(THE DATA)

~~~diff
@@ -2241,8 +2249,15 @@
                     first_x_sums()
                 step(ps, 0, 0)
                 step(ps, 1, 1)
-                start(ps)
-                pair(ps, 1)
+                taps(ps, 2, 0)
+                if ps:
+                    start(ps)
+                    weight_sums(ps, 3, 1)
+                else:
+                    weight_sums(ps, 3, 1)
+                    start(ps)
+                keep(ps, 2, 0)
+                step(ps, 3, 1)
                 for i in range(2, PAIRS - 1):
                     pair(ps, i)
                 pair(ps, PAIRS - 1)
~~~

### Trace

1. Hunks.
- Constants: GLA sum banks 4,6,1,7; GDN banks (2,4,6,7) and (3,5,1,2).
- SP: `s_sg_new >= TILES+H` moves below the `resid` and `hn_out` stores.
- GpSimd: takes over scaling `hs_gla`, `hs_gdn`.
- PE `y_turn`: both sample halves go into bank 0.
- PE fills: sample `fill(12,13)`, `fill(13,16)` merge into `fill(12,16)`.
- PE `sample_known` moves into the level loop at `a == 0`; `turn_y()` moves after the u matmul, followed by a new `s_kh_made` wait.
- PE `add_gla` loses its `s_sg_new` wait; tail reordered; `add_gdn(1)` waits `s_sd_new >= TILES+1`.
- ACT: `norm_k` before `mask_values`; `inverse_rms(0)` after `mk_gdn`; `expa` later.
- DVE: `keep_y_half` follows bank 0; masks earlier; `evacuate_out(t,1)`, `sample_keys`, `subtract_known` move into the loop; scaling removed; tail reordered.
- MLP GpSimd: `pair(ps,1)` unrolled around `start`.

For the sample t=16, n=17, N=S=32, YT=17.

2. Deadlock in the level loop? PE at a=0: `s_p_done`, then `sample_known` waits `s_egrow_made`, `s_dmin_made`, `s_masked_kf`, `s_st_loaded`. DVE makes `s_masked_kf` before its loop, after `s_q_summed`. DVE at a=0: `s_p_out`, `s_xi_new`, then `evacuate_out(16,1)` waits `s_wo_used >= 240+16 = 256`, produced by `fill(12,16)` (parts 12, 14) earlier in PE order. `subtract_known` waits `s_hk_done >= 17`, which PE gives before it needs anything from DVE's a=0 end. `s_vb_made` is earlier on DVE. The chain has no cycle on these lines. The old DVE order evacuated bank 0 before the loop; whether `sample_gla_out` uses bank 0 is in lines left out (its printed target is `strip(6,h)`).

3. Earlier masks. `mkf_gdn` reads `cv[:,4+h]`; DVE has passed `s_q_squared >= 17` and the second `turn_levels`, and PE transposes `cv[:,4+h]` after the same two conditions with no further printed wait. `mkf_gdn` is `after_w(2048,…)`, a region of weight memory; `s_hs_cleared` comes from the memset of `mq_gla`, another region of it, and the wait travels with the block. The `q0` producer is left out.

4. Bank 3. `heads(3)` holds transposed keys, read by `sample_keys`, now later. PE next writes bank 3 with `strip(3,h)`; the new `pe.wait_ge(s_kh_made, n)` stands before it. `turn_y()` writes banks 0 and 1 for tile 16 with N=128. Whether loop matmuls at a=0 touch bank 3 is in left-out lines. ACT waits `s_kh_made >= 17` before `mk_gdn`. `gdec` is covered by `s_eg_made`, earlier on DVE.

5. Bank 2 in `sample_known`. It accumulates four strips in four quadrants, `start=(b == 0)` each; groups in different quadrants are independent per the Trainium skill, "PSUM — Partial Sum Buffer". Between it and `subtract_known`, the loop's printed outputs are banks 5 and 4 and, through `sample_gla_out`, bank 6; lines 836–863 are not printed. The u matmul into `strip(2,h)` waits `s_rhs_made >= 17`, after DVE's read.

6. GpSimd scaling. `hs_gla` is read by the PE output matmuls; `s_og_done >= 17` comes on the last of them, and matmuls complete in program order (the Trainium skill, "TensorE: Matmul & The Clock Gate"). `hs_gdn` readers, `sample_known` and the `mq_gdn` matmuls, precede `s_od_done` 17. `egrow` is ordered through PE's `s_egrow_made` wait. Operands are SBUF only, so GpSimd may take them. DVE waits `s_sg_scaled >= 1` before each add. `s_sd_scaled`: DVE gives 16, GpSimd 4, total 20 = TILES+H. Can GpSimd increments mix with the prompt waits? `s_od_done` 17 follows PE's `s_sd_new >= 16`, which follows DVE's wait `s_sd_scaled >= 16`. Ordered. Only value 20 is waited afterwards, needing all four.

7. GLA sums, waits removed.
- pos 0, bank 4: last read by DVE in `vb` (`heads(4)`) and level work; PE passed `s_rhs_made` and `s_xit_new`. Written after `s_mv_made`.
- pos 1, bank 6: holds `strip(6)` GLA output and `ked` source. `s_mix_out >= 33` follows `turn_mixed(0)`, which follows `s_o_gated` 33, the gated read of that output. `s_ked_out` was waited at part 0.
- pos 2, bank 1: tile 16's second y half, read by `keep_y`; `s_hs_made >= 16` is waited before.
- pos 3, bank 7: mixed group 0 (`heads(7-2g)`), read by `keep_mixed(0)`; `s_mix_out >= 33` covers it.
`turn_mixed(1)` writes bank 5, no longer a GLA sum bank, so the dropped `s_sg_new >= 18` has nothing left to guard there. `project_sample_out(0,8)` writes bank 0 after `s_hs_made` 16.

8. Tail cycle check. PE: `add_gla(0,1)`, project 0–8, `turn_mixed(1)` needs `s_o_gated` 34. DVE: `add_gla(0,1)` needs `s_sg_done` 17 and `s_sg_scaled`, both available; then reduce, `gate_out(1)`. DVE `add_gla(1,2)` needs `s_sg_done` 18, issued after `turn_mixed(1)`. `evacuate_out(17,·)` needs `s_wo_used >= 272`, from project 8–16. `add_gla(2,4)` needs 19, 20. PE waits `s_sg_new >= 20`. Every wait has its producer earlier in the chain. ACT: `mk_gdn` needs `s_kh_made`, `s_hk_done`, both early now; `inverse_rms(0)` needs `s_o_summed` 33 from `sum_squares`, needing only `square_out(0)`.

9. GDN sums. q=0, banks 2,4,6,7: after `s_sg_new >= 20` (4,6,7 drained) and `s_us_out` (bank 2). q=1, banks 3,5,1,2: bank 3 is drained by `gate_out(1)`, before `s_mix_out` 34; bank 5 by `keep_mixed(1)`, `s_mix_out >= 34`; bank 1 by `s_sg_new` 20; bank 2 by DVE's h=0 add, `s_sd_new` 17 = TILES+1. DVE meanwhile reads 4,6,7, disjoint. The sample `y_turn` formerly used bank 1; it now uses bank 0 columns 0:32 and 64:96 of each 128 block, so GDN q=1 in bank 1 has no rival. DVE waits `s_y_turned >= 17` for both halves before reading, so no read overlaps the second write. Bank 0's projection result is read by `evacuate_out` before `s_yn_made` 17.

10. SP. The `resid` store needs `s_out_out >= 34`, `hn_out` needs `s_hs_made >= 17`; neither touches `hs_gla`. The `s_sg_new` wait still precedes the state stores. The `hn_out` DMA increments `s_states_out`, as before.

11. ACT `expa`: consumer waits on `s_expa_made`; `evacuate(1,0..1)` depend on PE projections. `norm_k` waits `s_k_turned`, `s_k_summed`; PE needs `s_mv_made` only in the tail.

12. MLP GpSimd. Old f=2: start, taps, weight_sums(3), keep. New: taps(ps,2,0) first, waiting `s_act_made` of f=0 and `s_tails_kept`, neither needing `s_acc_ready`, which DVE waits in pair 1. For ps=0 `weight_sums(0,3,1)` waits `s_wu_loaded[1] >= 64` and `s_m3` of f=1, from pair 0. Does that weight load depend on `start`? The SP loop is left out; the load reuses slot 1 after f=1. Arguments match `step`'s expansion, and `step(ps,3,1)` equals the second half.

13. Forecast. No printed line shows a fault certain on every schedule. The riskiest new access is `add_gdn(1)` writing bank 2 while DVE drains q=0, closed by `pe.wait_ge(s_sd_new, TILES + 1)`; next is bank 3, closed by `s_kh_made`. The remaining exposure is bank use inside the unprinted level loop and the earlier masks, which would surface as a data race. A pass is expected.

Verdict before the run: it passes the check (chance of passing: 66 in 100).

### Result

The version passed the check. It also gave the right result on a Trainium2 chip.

(End THE DATA)

= TASK DETAILS =
Every line from the line containing "moves below the" through the line containing "For the sample t=16, n=17, N=S=32, YT=17." in the records above must be retyped exactly. Leave out the rest.

= TASK ANSWER =
- SP: `s_sg_new >= TILES+H` moves below the `resid` and `hn_out` stores.
- GpSimd: takes over scaling `hs_gla`, `hs_gdn`.
- PE `y_turn`: both sample halves go into bank 0.
- PE fills: sample `fill(12,13)`, `fill(13,16)` merge into `fill(12,16)`.
- PE `sample_known` moves into the level loop at `a == 0`; `turn_y()` moves after the u matmul, followed by a new `s_kh_made` wait.
- PE `add_gla` loses its `s_sg_new` wait; tail reordered; `add_gdn(1)` waits `s_sd_new >= TILES+1`.
- ACT: `norm_k` before `mask_values`; `inverse_rms(0)` after `mk_gdn`; `expa` later.
- DVE: `keep_y_half` follows bank 0; masks earlier; `evacuate_out(t,1)`, `sample_keys`, `subtract_known` move into the loop; scaling removed; tail reordered.
- MLP GpSimd: `pair(ps,1)` unrolled around `start`.

For the sample t=16, n=17, N=S=32, YT=17.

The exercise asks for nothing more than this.